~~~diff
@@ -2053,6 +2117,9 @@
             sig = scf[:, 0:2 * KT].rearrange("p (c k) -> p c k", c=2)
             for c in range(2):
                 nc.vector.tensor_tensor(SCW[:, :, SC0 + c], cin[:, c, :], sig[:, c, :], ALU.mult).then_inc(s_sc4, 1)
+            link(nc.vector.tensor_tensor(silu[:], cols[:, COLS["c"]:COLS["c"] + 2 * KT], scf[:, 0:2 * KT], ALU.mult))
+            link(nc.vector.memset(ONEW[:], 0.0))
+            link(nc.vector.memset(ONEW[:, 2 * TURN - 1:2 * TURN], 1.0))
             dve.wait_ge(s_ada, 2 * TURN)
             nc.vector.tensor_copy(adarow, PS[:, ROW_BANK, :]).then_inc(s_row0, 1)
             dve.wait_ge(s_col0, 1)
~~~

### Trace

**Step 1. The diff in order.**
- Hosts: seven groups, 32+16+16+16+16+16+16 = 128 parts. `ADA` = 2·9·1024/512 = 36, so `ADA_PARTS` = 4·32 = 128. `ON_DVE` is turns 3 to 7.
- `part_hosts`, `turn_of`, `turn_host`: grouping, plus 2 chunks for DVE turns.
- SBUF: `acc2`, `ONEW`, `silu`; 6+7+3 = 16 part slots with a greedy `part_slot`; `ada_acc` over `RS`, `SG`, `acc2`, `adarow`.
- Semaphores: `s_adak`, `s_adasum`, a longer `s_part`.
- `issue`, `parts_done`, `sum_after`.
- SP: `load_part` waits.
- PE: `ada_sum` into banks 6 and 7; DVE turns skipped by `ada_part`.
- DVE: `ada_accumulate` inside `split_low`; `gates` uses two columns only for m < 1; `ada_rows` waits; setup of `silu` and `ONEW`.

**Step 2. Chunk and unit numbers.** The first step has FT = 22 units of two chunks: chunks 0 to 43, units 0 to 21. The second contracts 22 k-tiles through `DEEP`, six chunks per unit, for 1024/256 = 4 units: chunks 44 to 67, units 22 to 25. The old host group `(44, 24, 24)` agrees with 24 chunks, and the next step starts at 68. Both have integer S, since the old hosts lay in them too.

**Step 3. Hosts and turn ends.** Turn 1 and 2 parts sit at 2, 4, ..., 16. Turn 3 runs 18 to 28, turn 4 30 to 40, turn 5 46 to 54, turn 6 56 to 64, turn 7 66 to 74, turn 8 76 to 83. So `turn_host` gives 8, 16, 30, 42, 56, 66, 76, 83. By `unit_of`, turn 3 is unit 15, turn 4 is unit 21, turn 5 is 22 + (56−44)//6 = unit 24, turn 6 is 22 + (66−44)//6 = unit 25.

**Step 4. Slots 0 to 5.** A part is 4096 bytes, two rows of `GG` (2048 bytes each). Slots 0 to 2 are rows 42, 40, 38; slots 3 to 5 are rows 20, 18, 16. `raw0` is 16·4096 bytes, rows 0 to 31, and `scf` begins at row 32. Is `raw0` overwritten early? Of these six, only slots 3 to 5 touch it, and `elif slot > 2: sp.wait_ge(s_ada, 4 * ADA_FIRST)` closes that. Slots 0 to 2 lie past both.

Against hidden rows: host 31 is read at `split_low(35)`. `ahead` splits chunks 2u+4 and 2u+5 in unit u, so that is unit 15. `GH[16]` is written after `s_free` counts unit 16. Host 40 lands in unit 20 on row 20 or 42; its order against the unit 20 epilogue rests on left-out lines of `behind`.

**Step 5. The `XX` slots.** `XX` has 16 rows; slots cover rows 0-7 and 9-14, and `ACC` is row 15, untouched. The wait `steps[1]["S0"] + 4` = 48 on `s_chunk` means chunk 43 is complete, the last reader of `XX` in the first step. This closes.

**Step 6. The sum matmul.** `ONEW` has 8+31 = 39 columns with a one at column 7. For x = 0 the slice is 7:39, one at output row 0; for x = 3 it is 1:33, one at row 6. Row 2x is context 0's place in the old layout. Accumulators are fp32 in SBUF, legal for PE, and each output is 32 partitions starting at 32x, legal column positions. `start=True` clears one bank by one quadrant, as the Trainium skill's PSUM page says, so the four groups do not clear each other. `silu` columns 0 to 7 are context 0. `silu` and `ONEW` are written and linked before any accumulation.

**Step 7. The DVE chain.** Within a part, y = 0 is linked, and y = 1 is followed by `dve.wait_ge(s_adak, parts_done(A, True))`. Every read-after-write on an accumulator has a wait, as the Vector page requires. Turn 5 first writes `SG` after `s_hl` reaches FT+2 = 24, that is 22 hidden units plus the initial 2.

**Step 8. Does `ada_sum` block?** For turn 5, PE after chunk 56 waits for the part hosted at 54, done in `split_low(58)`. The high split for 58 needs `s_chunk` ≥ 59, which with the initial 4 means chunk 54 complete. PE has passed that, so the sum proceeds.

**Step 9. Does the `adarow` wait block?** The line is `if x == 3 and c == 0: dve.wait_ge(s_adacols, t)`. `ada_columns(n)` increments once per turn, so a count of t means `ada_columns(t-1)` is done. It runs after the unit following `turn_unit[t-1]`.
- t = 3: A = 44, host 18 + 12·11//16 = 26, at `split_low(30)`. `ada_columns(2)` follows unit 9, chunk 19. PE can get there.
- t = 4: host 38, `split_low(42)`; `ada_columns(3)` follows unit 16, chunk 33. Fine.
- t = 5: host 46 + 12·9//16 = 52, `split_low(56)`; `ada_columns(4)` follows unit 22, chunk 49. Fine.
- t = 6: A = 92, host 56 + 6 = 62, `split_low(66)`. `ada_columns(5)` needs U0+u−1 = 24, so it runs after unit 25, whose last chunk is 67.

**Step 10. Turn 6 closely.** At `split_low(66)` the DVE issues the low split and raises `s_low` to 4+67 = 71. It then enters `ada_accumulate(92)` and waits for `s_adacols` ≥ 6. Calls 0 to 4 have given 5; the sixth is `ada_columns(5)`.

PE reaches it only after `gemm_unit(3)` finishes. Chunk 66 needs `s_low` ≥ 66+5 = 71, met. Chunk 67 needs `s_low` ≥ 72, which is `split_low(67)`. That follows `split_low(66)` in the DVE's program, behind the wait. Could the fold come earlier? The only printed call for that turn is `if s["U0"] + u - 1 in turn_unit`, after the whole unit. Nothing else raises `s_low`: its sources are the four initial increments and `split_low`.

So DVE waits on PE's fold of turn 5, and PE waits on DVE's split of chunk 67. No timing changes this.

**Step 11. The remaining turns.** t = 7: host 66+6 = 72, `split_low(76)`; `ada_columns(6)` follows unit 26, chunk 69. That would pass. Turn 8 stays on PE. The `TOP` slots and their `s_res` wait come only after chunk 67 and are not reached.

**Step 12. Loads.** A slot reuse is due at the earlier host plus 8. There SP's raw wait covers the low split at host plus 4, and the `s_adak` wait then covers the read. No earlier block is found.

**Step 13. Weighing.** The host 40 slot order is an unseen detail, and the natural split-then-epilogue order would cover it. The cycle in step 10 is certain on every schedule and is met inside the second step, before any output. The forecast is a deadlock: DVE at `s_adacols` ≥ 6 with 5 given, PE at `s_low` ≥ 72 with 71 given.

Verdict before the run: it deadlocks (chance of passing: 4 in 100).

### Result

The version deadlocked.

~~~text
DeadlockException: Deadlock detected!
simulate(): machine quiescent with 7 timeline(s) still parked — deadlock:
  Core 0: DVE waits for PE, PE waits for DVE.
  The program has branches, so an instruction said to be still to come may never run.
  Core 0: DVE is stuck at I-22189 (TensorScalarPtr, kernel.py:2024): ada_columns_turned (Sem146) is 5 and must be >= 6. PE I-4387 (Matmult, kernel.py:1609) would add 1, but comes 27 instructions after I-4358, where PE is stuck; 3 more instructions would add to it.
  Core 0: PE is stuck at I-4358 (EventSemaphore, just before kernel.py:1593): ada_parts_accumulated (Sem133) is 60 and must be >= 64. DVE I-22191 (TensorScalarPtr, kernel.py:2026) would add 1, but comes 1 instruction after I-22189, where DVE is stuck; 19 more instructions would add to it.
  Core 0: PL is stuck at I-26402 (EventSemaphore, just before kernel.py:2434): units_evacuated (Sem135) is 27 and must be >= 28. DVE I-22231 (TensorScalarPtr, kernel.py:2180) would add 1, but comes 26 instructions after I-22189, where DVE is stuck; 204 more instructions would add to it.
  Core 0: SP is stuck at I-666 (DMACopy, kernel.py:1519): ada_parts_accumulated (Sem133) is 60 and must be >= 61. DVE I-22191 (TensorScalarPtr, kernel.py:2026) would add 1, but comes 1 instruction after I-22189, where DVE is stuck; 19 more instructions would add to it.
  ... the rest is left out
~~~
--
§ Problem to solve
Word for word, reproduce the listing above from its start up to and including the line that has "into banks 6". Give only those lines.

§ Answer to this problem
~~~diff
@@ -2053,6 +2117,9 @@
             sig = scf[:, 0:2 * KT].rearrange("p (c k) -> p c k", c=2)
             for c in range(2):
                 nc.vector.tensor_tensor(SCW[:, :, SC0 + c], cin[:, c, :], sig[:, c, :], ALU.mult).then_inc(s_sc4, 1)
+            link(nc.vector.tensor_tensor(silu[:], cols[:, COLS["c"]:COLS["c"] + 2 * KT], scf[:, 0:2 * KT], ALU.mult))
+            link(nc.vector.memset(ONEW[:], 0.0))
+            link(nc.vector.memset(ONEW[:, 2 * TURN - 1:2 * TURN], 1.0))
             dve.wait_ge(s_ada, 2 * TURN)
             nc.vector.tensor_copy(adarow, PS[:, ROW_BANK, :]).then_inc(s_row0, 1)
             dve.wait_ge(s_col0, 1)
~~~

### Trace

**Step 1. The diff in order.**
- Hosts: seven groups, 32+16+16+16+16+16+16 = 128 parts. `ADA` = 2·9·1024/512 = 36, so `ADA_PARTS` = 4·32 = 128. `ON_DVE` is turns 3 to 7.
- `part_hosts`, `turn_of`, `turn_host`: grouping, plus 2 chunks for DVE turns.
- SBUF: `acc2`, `ONEW`, `silu`; 6+7+3 = 16 part slots with a greedy `part_slot`; `ada_acc` over `RS`, `SG`, `acc2`, `adarow`.
- Semaphores: `s_adak`, `s_adasum`, a longer `s_part`.
- `issue`, `parts_done`, `sum_after`.
- SP: `load_part` waits.
- PE: `ada_sum` into banks 6 and 7; DVE turns skipped by `ada_part`.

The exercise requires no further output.